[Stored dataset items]
# # # # # # #

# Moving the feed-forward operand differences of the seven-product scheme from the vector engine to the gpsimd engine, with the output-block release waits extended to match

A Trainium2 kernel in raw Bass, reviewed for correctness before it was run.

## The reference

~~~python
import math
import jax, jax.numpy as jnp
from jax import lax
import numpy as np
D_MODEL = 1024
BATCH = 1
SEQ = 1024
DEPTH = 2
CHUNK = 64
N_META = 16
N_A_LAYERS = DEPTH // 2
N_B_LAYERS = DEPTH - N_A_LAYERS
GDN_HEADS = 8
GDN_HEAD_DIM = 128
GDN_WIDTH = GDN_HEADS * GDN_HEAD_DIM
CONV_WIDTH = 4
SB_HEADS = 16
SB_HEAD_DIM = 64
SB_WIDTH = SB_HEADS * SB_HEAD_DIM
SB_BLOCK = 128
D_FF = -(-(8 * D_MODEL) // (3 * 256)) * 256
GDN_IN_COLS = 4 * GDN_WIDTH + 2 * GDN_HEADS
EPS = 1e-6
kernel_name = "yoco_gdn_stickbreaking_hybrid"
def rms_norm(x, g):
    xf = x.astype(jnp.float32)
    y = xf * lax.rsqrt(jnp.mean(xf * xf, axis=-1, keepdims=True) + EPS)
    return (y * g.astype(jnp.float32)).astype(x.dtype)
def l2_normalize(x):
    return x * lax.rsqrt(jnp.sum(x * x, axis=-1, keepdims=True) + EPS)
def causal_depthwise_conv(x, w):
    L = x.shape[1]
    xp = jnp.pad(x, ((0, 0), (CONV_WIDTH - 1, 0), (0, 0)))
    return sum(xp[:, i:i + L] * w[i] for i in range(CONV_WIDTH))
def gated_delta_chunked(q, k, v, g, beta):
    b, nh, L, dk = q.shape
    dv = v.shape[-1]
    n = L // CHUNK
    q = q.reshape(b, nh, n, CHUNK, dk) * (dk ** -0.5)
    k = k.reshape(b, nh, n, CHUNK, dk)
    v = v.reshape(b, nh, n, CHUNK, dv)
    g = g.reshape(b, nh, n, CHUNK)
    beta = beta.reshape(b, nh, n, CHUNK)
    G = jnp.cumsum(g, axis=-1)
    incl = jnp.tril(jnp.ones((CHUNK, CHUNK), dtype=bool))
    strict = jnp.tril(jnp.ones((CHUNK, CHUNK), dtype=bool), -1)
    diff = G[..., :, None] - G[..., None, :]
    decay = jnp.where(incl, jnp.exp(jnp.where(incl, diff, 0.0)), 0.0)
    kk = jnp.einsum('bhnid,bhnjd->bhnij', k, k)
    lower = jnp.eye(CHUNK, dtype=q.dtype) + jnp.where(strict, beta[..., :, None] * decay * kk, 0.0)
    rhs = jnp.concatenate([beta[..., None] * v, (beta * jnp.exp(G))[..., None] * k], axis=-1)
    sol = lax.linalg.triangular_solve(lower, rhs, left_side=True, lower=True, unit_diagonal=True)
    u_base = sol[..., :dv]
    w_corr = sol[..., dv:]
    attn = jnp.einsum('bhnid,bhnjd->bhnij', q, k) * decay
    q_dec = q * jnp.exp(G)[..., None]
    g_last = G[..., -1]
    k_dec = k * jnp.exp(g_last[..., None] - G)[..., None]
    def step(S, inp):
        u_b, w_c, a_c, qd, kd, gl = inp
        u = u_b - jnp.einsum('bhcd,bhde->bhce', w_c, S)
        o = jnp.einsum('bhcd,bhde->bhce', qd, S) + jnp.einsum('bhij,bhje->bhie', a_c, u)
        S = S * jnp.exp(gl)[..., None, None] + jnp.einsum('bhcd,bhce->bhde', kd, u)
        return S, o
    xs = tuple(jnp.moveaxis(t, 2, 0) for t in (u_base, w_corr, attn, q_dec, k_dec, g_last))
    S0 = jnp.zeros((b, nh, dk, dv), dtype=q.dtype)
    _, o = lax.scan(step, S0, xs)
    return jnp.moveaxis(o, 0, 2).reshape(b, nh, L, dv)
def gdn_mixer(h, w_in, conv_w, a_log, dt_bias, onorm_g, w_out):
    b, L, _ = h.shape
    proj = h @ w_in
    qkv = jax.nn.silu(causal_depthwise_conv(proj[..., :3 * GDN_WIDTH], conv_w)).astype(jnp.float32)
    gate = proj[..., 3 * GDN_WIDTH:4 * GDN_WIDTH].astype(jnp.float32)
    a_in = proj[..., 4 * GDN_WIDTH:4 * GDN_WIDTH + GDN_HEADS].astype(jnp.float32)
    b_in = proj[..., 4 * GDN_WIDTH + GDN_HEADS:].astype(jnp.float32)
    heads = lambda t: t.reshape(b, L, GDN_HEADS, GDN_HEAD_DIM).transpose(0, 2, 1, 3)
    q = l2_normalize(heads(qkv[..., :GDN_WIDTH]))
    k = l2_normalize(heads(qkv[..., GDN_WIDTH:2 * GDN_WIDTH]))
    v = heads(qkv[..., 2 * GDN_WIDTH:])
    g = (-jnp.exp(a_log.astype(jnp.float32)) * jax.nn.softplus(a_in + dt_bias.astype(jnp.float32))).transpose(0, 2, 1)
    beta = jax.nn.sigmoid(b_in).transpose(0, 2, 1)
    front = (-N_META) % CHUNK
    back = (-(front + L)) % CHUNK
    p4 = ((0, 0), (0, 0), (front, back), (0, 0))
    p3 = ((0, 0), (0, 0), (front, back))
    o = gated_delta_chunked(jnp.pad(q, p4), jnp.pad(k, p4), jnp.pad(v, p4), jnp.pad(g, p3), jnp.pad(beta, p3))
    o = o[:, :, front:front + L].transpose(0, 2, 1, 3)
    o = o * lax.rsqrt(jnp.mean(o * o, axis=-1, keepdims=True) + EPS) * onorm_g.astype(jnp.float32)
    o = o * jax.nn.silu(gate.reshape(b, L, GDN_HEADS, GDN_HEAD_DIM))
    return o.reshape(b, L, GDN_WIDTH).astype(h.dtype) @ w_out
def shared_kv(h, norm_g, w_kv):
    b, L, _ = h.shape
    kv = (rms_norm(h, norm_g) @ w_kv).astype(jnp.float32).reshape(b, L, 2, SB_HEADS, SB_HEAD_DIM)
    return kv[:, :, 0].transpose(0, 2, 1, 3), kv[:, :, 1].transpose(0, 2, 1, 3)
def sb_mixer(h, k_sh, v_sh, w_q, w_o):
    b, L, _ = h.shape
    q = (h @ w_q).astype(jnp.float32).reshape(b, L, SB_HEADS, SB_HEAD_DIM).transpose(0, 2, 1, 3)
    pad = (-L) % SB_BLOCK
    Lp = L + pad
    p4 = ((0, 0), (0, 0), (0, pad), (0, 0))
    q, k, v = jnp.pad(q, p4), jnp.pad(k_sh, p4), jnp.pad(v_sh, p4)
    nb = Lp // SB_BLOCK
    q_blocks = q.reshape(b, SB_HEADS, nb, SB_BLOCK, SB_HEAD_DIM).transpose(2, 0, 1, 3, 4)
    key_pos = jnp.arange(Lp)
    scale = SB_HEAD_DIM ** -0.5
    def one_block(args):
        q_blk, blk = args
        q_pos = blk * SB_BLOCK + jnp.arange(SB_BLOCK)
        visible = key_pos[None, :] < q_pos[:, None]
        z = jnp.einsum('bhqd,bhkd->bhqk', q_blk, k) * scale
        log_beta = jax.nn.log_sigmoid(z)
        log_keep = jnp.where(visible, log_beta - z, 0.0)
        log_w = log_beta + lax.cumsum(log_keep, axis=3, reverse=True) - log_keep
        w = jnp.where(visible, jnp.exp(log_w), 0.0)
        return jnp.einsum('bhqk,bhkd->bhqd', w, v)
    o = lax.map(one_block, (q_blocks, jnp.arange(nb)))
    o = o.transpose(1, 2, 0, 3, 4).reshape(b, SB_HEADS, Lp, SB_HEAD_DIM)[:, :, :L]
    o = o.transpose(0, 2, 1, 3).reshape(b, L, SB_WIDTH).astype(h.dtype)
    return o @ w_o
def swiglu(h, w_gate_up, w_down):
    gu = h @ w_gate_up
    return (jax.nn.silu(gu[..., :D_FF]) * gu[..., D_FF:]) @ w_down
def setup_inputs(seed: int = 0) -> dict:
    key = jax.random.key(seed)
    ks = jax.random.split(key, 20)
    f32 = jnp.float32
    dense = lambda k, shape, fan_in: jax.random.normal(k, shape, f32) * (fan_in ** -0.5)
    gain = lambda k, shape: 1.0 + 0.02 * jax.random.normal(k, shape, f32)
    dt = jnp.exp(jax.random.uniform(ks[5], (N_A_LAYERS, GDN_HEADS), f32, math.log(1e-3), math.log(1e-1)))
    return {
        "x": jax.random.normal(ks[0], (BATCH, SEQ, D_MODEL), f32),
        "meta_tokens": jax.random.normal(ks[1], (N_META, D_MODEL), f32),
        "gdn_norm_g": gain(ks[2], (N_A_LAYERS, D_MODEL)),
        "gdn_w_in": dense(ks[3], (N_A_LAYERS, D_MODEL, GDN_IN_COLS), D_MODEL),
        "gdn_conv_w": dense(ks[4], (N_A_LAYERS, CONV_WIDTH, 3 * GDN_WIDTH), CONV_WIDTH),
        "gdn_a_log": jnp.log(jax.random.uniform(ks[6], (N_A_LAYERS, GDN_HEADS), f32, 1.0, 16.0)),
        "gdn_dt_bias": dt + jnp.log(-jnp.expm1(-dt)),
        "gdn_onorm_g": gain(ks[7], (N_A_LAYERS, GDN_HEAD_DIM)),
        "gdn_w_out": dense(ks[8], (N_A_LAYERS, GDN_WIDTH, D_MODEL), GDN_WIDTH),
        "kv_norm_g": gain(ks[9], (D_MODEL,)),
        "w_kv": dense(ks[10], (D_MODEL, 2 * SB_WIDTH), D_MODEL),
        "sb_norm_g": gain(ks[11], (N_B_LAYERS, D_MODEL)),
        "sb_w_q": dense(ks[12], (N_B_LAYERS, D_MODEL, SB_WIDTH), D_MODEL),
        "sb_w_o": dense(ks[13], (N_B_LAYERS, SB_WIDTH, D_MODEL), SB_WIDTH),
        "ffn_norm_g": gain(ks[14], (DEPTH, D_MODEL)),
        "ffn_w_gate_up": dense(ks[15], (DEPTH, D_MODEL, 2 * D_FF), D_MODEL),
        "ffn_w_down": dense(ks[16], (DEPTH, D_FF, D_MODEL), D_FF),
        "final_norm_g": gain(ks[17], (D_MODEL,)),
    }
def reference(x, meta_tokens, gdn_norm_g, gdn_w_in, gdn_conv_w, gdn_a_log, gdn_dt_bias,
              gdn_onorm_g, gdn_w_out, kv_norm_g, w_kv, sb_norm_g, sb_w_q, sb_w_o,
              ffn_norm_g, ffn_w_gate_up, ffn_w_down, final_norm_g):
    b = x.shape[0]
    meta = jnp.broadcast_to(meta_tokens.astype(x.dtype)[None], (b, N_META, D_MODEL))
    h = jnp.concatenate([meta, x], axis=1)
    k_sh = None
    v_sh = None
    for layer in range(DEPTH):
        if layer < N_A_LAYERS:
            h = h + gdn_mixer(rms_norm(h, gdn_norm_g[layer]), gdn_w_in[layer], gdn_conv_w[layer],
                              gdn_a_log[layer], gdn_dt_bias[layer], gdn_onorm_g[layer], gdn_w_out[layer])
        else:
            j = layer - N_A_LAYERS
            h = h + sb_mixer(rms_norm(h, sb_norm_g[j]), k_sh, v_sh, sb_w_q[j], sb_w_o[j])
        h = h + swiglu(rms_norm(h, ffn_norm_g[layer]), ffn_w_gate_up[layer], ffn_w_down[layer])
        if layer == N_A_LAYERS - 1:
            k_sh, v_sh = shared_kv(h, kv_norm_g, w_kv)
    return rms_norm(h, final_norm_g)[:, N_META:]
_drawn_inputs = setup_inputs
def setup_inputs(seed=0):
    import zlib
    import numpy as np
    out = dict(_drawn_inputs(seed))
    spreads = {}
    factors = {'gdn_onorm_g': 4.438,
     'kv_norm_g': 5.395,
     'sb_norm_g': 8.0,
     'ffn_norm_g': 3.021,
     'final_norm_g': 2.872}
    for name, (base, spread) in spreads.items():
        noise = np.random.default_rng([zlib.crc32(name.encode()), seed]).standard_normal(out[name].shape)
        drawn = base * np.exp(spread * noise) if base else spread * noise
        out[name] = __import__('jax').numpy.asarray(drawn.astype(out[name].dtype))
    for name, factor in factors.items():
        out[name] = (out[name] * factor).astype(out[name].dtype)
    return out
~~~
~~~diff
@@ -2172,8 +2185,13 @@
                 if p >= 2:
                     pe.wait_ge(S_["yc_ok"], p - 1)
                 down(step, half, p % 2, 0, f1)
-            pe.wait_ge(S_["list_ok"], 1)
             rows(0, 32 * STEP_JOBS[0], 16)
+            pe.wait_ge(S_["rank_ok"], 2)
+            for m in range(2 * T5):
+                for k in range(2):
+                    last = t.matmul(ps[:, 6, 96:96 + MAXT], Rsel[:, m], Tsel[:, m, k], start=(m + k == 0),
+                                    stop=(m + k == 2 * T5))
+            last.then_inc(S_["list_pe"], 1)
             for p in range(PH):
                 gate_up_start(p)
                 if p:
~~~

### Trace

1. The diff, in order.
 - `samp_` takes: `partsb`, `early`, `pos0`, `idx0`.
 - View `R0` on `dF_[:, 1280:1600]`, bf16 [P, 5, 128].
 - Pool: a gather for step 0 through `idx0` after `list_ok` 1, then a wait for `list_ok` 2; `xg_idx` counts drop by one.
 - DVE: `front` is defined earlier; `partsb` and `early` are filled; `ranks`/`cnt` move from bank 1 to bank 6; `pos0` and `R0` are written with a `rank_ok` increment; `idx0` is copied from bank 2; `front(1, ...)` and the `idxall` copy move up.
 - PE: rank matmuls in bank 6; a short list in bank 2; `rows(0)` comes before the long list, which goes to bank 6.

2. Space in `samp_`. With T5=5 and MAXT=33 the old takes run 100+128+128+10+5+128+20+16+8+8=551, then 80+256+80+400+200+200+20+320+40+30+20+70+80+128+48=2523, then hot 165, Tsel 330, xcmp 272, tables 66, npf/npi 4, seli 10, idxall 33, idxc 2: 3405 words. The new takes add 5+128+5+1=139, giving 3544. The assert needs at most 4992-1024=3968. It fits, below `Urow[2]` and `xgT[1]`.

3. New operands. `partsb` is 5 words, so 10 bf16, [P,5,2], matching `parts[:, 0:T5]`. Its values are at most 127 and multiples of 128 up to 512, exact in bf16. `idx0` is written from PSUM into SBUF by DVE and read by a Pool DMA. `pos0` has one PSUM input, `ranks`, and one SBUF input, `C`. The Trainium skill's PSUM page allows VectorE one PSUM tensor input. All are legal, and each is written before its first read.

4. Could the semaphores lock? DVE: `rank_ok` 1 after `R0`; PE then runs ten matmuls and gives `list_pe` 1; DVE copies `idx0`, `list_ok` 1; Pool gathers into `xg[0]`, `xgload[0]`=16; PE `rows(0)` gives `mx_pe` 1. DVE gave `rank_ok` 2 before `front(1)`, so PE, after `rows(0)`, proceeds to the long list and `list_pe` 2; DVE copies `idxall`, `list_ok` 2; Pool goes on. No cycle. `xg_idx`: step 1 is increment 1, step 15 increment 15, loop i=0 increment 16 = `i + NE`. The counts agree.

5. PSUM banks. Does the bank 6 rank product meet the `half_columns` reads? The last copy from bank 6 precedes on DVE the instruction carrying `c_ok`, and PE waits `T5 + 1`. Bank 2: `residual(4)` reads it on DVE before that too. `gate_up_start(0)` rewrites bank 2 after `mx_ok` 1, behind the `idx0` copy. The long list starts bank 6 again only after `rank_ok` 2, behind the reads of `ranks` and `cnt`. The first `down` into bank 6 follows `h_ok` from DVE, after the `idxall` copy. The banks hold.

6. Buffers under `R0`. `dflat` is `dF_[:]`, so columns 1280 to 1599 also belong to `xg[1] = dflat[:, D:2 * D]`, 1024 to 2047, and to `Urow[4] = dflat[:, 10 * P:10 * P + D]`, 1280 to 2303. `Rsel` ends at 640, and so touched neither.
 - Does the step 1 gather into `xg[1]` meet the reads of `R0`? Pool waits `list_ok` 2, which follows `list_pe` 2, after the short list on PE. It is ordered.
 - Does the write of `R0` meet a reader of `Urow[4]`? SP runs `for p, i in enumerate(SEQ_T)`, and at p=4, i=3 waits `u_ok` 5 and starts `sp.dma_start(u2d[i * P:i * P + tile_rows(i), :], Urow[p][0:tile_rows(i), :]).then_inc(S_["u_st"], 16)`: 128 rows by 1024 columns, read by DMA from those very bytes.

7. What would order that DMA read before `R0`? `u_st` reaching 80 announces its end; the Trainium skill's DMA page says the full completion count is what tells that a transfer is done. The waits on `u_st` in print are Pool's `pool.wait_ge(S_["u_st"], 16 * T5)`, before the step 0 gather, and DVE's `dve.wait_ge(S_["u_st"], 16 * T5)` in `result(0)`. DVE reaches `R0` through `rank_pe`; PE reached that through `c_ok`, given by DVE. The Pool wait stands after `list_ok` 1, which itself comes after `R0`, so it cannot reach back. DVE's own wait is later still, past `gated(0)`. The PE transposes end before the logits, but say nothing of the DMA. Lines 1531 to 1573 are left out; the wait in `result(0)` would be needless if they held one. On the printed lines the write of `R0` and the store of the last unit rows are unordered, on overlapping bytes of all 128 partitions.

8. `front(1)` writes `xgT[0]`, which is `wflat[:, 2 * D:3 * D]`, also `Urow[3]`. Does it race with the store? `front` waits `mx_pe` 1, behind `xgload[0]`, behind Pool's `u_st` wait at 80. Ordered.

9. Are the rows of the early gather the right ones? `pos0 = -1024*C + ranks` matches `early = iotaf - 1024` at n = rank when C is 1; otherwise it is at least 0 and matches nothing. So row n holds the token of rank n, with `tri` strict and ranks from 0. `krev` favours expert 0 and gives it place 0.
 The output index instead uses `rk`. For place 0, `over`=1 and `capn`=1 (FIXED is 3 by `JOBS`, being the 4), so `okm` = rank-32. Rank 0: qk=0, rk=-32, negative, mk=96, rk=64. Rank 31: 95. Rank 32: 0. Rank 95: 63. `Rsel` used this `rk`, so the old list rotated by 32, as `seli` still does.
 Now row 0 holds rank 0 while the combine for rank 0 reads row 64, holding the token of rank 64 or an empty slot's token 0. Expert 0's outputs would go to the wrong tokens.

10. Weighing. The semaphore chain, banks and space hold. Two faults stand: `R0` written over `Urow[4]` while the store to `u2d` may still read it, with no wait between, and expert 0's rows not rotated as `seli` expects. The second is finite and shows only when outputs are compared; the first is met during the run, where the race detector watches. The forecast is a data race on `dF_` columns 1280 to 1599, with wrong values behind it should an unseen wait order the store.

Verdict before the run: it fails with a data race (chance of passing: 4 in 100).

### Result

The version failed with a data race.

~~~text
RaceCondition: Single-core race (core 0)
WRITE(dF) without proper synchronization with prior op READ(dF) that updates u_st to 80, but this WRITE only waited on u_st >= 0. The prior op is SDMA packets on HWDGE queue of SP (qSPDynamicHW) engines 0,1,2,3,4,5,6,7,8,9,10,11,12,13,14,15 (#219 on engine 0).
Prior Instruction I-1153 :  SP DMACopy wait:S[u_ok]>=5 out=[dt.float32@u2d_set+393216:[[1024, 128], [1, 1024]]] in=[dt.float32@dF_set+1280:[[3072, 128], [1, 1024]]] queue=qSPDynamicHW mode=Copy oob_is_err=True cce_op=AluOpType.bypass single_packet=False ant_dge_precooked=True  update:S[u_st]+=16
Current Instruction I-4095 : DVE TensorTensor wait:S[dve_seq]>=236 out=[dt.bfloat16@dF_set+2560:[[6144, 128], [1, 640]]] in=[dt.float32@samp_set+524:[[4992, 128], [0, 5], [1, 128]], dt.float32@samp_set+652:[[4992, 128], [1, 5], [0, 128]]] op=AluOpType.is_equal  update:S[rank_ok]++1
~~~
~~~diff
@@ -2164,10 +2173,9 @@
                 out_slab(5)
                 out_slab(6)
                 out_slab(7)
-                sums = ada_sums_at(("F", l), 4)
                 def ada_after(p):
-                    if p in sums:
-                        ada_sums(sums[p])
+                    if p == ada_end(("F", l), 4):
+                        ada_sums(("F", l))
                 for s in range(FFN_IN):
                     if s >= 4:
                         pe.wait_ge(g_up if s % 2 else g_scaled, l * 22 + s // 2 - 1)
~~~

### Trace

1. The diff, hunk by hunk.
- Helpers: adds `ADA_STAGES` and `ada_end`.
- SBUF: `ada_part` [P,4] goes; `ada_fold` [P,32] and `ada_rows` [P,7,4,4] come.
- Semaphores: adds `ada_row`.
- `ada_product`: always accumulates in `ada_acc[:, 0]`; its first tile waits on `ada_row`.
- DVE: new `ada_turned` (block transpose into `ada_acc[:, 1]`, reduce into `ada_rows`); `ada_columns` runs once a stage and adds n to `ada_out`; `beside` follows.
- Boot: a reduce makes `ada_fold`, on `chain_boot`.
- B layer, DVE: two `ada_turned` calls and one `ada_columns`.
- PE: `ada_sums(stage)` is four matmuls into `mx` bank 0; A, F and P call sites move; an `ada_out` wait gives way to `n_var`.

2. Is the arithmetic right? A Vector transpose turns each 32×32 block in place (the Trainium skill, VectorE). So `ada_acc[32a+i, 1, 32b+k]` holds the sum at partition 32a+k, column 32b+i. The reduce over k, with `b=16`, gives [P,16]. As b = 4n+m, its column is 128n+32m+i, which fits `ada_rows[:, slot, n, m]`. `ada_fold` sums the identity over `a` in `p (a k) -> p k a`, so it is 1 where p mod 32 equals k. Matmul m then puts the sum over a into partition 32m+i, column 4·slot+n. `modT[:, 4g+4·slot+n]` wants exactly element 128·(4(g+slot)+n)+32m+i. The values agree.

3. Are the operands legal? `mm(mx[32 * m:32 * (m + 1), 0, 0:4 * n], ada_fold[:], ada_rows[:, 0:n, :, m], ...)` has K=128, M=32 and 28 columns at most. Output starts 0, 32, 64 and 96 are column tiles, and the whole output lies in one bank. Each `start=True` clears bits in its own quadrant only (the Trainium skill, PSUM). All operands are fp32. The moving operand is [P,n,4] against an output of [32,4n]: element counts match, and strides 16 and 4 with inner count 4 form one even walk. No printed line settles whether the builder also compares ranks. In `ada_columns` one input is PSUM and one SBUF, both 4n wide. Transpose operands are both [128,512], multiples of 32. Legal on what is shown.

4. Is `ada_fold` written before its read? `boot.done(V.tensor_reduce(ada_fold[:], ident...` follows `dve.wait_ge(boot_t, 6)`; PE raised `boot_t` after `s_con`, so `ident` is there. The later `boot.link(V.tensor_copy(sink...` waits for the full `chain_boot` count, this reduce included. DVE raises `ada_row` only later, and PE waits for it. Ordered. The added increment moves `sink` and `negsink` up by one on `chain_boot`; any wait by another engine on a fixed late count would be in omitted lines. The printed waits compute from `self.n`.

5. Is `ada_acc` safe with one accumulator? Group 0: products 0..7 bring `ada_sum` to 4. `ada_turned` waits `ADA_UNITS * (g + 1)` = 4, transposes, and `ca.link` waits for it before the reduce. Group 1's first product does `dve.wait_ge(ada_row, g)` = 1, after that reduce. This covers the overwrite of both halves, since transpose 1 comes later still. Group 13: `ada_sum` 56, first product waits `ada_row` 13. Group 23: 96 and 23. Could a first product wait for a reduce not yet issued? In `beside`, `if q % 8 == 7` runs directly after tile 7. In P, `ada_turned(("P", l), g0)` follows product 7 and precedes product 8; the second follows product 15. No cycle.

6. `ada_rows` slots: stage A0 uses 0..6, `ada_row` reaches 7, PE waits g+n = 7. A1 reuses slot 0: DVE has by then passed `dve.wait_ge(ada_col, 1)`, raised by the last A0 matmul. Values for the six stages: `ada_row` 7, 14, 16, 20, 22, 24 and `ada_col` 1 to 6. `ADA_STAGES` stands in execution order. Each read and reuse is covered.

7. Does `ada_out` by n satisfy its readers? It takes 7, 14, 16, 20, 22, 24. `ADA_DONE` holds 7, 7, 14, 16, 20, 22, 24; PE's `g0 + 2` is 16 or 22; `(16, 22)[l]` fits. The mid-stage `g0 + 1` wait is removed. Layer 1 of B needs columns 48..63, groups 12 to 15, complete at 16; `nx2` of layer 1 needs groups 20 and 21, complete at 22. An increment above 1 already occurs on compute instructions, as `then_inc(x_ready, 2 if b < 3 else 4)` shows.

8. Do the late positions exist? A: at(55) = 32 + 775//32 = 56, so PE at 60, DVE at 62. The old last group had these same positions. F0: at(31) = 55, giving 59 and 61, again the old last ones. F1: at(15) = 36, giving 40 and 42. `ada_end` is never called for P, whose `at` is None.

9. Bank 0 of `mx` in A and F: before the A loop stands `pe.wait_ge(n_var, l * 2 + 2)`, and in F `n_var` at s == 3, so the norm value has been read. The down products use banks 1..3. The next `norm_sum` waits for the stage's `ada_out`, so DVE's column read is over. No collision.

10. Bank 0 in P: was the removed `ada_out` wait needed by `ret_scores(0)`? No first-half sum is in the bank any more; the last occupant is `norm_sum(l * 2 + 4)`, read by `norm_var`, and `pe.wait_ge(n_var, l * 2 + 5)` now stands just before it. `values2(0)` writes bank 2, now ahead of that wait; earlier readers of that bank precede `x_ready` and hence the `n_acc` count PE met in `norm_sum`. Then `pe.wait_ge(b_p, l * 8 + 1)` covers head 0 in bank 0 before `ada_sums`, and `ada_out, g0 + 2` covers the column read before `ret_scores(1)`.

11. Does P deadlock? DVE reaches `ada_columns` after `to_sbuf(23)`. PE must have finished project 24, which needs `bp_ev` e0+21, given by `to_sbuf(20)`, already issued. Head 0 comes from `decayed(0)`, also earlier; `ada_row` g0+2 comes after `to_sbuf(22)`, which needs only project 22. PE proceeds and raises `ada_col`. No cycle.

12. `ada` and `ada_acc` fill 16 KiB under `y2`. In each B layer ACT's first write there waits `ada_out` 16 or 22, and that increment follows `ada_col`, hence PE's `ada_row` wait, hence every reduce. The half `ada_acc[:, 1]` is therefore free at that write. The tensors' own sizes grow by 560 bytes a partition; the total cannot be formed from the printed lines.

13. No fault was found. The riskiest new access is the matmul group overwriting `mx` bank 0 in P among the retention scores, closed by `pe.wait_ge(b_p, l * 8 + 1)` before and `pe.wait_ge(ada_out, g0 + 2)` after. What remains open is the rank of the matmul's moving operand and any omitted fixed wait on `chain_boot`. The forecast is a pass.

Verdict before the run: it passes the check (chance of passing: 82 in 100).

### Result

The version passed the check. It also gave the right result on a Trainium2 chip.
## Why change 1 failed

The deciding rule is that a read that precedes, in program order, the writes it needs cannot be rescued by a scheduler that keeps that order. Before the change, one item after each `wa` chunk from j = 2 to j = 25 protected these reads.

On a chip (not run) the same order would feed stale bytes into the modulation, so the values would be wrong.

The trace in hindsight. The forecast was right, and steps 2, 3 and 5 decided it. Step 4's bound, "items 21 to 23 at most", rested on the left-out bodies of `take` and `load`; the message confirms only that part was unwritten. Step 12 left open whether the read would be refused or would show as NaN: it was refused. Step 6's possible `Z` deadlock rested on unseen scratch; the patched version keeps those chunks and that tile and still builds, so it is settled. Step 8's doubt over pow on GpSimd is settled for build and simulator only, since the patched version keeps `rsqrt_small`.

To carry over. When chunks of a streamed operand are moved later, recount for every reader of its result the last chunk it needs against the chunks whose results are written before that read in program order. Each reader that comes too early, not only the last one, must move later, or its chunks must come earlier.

# # # # # # #

• TASK INSTRUCTIONS: Using the entries, count how many lines contain the string "place". Write only the number.

• EXERCISE SOLUTION: 3